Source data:
-*-

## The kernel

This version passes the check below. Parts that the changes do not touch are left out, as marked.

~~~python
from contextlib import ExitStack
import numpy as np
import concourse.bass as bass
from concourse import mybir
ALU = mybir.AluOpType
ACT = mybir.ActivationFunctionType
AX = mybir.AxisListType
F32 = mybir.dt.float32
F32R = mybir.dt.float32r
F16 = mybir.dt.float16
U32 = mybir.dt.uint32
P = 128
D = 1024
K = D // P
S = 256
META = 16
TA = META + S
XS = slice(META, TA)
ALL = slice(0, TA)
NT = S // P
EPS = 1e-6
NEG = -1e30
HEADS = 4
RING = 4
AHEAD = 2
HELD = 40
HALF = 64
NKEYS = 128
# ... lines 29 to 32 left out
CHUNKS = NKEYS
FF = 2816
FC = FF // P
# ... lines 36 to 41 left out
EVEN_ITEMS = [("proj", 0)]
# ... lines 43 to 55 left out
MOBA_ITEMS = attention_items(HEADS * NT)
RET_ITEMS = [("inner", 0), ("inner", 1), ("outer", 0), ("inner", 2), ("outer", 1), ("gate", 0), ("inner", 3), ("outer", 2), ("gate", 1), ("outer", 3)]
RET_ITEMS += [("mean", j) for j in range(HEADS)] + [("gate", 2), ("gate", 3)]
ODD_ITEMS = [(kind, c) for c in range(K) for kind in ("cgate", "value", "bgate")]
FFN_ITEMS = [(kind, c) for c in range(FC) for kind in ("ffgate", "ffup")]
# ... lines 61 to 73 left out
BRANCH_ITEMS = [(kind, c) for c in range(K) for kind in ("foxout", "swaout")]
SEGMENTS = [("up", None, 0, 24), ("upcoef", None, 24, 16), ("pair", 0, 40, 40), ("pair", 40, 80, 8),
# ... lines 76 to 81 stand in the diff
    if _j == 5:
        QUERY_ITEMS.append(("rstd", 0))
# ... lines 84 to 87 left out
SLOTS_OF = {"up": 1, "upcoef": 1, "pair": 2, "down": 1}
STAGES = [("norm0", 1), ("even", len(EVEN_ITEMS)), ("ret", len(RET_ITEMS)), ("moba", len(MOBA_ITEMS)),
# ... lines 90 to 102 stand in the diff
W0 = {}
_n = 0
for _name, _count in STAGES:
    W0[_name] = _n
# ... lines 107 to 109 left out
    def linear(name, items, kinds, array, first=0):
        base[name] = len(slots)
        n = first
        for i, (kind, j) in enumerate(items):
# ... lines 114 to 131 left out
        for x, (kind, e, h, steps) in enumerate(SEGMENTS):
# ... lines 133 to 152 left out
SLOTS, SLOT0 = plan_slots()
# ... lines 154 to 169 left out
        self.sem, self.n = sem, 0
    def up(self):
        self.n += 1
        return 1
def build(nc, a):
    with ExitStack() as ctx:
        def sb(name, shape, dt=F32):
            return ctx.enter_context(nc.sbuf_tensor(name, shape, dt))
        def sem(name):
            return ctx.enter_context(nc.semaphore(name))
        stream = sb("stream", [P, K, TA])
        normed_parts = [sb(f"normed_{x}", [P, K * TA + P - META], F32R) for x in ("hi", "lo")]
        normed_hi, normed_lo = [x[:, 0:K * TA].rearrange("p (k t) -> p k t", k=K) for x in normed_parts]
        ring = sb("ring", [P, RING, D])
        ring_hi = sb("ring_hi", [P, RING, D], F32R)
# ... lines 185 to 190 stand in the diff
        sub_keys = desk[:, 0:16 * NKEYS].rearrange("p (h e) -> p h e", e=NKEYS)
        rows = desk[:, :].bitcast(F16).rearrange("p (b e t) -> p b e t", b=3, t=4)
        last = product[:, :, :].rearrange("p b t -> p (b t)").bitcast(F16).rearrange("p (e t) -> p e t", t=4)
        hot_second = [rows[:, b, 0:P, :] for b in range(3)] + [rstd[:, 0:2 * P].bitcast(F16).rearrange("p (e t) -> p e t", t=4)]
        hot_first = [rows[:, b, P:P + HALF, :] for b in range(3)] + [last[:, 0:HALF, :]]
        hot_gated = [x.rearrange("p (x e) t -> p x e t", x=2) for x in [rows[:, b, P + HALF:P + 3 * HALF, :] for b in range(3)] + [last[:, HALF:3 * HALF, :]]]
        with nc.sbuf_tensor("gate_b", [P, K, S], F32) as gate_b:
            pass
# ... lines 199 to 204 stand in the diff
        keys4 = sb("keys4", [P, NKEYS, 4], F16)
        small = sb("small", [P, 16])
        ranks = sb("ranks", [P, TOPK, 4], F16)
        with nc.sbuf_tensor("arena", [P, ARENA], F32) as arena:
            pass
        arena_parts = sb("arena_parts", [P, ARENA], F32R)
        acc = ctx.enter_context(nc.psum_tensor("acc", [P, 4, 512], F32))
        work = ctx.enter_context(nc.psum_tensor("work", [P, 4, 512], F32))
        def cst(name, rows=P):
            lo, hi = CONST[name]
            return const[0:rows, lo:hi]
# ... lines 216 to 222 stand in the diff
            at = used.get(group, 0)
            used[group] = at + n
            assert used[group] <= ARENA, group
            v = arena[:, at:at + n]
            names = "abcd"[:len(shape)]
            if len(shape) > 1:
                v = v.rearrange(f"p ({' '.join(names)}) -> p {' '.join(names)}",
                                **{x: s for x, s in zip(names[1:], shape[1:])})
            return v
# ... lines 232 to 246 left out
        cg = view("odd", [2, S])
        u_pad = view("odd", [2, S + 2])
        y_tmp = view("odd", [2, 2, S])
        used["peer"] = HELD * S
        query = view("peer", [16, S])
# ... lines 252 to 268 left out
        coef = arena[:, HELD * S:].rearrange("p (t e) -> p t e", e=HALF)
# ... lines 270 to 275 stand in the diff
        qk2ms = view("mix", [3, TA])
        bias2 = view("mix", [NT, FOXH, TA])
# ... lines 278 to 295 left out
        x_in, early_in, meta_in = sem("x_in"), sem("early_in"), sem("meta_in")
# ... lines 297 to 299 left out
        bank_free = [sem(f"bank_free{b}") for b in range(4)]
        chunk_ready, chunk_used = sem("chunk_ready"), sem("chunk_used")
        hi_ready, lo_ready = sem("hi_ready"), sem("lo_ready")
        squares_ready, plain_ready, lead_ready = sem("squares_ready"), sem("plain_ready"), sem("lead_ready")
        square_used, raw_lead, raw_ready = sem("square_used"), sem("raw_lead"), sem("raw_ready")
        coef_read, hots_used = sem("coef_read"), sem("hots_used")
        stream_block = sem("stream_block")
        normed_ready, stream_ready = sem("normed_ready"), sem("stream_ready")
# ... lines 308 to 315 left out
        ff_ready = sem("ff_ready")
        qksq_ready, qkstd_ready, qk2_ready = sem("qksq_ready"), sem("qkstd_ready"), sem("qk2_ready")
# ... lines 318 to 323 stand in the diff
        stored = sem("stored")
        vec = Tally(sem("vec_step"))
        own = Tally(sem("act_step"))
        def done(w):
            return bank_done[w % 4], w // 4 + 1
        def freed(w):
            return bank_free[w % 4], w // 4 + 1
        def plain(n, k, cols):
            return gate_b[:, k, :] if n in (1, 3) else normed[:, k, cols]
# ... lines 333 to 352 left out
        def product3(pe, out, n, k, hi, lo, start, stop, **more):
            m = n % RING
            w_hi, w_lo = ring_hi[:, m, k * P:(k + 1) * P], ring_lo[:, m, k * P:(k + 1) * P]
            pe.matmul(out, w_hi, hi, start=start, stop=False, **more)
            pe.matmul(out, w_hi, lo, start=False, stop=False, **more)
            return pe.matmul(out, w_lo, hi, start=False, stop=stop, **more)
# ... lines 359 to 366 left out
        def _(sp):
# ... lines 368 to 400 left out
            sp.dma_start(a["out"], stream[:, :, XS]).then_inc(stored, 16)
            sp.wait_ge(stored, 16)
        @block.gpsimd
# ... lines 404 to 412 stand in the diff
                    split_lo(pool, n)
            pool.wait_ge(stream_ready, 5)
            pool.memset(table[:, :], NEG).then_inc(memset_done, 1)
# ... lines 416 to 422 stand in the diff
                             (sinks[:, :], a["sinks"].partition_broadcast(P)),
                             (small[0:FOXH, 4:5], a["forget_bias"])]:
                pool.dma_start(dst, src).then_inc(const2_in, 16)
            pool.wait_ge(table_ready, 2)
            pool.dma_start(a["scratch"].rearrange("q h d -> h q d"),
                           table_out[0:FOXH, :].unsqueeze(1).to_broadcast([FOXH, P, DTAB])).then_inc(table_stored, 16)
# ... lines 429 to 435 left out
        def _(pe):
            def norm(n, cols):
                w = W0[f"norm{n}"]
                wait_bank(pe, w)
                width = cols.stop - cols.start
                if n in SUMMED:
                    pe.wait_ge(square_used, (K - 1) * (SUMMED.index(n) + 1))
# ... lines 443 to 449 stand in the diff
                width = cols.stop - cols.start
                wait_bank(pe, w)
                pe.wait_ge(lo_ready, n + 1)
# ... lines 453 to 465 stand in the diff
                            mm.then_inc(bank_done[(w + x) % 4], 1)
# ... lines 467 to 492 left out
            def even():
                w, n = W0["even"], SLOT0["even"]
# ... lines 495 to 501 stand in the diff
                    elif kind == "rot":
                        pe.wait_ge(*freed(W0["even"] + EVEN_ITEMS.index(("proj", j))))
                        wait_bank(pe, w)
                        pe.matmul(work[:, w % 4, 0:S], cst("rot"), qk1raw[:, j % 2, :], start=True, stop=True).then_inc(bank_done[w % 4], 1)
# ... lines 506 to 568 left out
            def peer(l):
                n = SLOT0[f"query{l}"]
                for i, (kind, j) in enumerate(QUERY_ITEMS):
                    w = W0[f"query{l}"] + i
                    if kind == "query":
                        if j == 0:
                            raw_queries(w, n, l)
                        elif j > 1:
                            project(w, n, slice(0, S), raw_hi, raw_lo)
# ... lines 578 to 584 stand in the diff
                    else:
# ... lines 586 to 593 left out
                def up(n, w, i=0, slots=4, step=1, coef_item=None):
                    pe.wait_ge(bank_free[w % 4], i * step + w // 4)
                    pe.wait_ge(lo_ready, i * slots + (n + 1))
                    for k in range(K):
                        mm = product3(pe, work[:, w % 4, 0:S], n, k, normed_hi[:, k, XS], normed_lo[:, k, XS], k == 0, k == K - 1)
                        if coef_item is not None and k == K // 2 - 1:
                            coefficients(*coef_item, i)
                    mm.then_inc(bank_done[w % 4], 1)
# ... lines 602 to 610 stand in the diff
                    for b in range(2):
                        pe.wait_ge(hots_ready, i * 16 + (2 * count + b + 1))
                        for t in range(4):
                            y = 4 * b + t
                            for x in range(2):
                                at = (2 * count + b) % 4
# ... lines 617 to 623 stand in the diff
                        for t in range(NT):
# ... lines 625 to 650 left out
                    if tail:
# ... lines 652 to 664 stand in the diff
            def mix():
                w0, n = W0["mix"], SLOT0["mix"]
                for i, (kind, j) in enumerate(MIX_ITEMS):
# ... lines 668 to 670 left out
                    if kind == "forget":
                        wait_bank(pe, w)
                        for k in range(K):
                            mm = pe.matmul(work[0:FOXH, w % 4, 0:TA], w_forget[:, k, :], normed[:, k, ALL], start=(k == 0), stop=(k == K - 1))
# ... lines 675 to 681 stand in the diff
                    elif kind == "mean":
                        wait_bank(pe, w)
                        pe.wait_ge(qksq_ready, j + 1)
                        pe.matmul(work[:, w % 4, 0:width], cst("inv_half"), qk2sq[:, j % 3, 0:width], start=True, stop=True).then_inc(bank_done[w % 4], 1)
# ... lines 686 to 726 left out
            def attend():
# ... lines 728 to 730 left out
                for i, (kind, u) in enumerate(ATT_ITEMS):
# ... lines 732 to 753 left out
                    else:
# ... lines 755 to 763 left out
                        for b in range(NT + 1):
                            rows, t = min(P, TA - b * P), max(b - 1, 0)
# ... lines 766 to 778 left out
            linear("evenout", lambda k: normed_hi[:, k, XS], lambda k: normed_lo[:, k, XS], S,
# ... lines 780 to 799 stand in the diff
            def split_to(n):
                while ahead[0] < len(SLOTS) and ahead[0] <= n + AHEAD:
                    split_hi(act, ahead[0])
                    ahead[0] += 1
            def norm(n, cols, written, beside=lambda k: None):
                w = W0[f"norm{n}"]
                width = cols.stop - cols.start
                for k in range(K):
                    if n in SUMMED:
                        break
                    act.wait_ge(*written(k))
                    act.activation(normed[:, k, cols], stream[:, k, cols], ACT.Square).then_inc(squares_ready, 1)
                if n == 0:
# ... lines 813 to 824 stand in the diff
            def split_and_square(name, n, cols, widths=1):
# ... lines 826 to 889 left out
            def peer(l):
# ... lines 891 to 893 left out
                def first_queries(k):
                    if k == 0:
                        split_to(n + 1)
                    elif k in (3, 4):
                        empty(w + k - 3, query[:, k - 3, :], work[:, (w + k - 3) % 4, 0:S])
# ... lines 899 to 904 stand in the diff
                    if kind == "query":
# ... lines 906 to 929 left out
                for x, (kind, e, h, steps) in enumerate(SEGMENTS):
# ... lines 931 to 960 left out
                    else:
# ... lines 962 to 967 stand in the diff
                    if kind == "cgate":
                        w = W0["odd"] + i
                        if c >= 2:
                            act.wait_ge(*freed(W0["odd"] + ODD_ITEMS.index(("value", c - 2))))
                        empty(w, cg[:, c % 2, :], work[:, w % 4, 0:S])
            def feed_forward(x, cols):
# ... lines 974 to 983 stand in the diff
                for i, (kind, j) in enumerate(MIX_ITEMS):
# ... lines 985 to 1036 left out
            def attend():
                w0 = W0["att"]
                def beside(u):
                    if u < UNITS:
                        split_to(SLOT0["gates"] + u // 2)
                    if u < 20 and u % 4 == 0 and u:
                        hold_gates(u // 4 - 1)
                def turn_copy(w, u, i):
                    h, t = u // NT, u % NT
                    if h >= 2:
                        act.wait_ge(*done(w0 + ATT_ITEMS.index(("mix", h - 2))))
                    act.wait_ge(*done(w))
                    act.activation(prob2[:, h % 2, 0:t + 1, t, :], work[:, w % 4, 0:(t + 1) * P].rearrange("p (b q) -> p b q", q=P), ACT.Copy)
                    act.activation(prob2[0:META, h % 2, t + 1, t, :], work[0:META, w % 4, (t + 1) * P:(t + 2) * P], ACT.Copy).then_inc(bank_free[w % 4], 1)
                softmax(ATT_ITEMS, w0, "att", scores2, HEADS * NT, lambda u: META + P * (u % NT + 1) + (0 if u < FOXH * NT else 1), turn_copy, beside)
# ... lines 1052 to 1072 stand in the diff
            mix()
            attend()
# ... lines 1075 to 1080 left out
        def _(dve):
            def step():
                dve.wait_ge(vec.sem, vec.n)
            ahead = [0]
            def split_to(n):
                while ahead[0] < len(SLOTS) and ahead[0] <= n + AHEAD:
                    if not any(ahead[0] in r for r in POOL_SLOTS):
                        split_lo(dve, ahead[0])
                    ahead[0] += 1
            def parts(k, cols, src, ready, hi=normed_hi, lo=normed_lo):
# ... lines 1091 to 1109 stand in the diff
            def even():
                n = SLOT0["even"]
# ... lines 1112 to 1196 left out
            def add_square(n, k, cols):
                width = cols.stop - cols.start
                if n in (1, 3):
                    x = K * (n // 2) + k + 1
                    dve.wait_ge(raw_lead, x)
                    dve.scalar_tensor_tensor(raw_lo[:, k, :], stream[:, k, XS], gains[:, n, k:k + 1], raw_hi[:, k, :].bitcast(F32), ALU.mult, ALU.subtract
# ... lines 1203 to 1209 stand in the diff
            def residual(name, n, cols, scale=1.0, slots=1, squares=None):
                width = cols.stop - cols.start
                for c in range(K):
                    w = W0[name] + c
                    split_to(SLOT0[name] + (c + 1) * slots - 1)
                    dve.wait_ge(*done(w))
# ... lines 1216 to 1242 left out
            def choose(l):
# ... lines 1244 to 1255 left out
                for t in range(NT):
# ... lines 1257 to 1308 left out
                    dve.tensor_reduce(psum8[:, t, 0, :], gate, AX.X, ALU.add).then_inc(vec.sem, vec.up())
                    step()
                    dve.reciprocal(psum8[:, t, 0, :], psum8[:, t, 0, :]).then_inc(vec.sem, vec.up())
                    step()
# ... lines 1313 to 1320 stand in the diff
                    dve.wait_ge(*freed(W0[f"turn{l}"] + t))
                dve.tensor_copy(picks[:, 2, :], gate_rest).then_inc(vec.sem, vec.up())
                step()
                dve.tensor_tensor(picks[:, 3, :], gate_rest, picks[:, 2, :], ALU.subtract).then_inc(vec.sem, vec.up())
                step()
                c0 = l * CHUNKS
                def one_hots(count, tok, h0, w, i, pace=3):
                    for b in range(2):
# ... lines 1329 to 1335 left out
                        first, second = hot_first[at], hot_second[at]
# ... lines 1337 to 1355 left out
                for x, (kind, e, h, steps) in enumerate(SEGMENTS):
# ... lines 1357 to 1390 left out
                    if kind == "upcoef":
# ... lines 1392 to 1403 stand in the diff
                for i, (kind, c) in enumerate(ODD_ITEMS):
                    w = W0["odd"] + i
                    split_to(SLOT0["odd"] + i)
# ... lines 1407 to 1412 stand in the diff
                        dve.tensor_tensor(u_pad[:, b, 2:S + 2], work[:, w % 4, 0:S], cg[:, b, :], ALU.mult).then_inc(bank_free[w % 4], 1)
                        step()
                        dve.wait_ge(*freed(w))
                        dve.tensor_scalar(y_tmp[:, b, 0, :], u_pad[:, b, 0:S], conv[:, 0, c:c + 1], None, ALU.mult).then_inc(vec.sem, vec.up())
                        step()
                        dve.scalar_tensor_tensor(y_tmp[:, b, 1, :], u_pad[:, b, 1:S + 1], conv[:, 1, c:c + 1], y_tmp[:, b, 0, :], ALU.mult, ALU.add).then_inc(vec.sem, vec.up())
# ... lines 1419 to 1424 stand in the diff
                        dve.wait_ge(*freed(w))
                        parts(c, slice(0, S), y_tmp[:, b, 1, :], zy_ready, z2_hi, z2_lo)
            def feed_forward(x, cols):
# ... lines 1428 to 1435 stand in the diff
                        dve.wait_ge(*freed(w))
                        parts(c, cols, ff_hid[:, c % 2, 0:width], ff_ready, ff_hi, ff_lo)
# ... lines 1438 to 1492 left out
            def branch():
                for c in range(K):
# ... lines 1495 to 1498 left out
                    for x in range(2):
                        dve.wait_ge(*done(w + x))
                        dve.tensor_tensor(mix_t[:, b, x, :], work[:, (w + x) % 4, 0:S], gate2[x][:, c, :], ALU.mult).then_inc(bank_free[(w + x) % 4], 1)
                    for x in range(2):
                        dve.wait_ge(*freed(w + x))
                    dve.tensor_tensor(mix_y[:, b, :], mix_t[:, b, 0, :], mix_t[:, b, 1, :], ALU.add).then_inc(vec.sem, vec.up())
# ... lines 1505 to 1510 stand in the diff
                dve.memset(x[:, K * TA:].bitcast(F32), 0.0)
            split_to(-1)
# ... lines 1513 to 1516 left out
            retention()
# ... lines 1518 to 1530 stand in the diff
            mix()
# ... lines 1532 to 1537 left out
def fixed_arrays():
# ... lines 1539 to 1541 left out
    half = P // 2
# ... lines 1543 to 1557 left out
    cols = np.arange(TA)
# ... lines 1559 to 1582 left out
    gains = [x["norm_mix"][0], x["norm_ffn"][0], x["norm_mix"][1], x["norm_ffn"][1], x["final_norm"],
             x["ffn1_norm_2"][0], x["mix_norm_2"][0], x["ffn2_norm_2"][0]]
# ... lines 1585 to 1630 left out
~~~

-*-

» What is needed:
Repeat exactly the lines from the first line of the records above through the line containing "ALU = mybir.AluOpType", both included, and nothing else.

» Problem solution:
## The kernel

This version passes the check below. Parts that the changes do not touch are left out, as marked.

~~~python
from contextlib import ExitStack
import numpy as np
import concourse.bass as bass
from concourse import mybir
ALU = mybir.AluOpType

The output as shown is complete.